Task instructions ▸ From the entries below, work out the number of lines that hold the word "elif", and give that number alone.

Data under study ▸
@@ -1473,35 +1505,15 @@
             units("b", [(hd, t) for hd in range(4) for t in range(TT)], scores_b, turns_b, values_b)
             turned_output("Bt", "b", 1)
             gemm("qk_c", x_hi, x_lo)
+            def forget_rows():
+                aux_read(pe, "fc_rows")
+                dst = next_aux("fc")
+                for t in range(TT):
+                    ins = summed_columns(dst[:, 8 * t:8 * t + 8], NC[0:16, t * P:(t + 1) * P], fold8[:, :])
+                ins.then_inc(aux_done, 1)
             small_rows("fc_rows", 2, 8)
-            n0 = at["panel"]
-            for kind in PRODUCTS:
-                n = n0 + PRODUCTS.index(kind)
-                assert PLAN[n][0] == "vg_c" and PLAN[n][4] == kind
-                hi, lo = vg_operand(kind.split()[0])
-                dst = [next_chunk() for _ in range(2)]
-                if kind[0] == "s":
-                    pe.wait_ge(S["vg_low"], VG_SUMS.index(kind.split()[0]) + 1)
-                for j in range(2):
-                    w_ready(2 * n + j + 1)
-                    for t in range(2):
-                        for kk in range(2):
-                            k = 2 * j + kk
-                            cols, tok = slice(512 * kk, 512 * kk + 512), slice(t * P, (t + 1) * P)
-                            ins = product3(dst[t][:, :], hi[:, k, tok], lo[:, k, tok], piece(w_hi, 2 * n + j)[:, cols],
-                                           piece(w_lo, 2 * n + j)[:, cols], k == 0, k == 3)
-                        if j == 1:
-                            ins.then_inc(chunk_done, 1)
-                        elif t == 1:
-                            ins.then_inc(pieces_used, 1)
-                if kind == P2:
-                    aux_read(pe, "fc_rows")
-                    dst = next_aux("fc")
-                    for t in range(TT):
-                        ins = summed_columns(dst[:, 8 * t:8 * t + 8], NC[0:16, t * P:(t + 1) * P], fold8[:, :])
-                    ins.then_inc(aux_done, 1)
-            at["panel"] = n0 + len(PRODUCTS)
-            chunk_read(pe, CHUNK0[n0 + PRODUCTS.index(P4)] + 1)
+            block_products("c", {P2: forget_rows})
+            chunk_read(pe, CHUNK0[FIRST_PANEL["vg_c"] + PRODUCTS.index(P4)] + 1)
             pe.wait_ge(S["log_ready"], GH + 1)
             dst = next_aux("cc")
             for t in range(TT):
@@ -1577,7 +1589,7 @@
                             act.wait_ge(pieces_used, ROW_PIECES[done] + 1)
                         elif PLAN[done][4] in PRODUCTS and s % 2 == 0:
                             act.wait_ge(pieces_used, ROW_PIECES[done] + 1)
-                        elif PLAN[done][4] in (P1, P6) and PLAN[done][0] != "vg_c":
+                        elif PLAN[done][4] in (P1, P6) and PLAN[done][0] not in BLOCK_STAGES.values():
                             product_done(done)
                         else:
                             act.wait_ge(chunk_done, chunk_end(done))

Reply to the task ▸ 4